══ MATERIAL PROVIDED

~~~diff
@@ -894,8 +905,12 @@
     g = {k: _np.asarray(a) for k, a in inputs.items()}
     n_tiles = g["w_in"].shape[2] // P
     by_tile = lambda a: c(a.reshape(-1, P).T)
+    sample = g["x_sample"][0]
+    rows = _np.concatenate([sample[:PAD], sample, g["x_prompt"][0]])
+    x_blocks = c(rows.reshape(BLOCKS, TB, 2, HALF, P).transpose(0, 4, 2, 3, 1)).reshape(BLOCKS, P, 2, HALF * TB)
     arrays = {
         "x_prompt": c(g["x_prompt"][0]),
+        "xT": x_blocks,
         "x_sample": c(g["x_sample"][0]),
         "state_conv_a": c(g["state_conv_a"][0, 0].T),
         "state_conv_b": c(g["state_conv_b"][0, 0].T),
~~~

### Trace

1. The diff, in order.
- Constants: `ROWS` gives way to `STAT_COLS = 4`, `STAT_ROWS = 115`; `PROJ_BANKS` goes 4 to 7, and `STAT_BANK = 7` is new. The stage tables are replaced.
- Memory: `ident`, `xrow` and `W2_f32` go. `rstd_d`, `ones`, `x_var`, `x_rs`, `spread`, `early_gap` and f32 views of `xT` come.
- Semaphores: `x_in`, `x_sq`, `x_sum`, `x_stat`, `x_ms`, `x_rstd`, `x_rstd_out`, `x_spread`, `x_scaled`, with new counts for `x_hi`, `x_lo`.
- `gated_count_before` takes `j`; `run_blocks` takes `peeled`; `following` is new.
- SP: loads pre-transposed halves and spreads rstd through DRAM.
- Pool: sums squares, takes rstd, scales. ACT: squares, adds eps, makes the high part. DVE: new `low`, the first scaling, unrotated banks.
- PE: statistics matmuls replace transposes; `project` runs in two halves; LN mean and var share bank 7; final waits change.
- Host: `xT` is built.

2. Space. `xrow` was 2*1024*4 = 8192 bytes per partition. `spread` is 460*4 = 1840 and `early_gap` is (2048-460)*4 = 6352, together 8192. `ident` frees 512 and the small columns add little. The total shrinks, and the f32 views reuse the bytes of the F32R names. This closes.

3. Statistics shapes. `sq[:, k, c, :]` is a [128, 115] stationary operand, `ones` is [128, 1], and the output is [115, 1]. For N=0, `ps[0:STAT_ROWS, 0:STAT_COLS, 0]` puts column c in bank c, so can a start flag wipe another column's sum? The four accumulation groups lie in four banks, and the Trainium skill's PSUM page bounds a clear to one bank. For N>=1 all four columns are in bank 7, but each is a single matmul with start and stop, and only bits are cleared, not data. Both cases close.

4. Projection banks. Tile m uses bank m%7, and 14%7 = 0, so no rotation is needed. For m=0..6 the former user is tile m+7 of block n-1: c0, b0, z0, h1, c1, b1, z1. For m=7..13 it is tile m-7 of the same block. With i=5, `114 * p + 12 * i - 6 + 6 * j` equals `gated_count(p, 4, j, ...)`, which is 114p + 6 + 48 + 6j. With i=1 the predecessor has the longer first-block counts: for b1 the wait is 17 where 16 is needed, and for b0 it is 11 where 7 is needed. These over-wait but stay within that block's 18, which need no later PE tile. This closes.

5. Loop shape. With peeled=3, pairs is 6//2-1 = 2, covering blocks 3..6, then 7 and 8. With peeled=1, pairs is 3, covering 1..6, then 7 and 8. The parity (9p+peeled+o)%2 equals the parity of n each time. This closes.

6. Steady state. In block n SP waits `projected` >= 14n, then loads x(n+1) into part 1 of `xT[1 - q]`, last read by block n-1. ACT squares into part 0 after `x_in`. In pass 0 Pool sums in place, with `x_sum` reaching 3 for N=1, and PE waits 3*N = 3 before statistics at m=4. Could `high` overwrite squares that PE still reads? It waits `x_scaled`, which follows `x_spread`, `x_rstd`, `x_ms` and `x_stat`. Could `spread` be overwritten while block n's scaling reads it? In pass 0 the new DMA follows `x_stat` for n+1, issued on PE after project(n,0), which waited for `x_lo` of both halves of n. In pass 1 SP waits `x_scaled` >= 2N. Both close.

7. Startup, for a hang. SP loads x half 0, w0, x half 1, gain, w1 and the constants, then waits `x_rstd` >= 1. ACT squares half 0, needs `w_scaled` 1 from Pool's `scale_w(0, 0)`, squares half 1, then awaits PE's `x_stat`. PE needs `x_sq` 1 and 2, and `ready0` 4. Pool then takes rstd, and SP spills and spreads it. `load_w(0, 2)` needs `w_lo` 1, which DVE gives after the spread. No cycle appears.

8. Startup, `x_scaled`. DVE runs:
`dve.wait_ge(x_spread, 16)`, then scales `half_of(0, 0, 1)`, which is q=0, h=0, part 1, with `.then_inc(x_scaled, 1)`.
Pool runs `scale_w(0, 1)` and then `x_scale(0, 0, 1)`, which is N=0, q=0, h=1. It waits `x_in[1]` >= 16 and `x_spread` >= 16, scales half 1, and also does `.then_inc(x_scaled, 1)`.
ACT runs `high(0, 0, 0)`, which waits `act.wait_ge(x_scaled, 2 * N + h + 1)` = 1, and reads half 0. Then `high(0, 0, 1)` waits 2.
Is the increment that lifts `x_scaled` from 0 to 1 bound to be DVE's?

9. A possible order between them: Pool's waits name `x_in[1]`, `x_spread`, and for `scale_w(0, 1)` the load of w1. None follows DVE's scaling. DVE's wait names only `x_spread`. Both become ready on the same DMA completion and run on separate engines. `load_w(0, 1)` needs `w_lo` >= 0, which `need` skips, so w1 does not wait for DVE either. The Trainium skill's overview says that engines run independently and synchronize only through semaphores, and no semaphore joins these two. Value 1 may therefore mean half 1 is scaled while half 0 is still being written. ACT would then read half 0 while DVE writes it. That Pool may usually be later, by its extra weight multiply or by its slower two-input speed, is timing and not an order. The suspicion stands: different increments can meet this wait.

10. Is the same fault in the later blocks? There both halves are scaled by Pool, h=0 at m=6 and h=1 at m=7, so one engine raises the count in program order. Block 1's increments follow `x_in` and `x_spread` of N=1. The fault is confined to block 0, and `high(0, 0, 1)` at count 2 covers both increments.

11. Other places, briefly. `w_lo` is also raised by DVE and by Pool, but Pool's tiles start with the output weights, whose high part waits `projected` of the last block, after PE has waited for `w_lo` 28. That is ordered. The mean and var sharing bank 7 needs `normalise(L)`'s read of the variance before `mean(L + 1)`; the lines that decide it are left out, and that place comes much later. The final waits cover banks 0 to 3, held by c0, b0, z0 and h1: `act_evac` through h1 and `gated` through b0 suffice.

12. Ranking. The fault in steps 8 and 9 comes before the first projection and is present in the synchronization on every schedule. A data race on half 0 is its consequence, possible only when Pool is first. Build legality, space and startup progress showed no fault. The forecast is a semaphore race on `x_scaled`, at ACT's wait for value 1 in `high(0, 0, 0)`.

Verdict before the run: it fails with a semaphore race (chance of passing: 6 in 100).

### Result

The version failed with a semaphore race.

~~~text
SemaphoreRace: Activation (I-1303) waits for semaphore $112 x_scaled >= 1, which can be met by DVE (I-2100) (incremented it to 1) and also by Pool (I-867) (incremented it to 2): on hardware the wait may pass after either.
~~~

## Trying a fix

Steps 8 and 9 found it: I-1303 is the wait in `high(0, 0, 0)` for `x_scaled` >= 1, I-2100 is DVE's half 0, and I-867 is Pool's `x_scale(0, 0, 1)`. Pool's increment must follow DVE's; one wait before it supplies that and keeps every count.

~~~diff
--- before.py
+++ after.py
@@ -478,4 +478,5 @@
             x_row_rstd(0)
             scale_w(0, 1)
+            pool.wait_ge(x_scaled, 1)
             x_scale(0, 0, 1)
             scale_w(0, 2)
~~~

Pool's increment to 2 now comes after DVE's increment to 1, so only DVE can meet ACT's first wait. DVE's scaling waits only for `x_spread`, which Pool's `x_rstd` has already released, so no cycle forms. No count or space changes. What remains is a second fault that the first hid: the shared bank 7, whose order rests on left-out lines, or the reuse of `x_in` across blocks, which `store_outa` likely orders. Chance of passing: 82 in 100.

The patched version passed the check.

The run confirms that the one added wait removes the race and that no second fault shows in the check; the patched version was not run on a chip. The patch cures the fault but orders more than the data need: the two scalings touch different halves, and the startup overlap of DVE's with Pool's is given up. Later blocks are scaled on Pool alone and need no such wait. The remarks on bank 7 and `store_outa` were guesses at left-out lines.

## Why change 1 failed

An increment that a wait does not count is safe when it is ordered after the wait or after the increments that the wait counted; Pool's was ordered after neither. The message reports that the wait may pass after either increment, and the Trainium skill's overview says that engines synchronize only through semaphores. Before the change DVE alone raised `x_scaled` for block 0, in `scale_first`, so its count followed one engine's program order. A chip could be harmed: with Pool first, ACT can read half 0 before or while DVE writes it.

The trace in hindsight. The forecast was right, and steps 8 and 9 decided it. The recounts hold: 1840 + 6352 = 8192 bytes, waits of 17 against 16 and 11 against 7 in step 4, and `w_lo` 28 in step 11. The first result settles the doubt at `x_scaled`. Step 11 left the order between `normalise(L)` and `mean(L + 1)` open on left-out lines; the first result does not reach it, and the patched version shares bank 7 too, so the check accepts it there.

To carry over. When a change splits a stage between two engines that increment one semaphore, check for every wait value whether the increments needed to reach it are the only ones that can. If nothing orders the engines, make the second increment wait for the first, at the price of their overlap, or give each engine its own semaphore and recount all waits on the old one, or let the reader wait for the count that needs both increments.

════

**TASK STATEMENT**.
Report every line containing the string "gives" in the material.

**RESULT**.
- Constants: `ROWS` gives way to `STAT_COLS = 4`, `STAT_ROWS = 115`; `PROJ_BANKS` goes 4 to 7, and `STAT_BANK = 7` is new. The stage tables are replaced.
7. Startup, for a hang. SP loads x half 0, w0, x half 1, gain, w1 and the constants, then waits `x_rstd` >= 1. ACT squares half 0, needs `w_scaled` 1 from Pool's `scale_w(0, 0)`, squares half 1, then awaits PE's `x_stat`. PE needs `x_sq` 1 and 2, and `ready0` 4. Pool then takes rstd, and SP spills and spreads it. `load_w(0, 2)` needs `w_lo` 1, which DVE gives after the spread. No cycle appears.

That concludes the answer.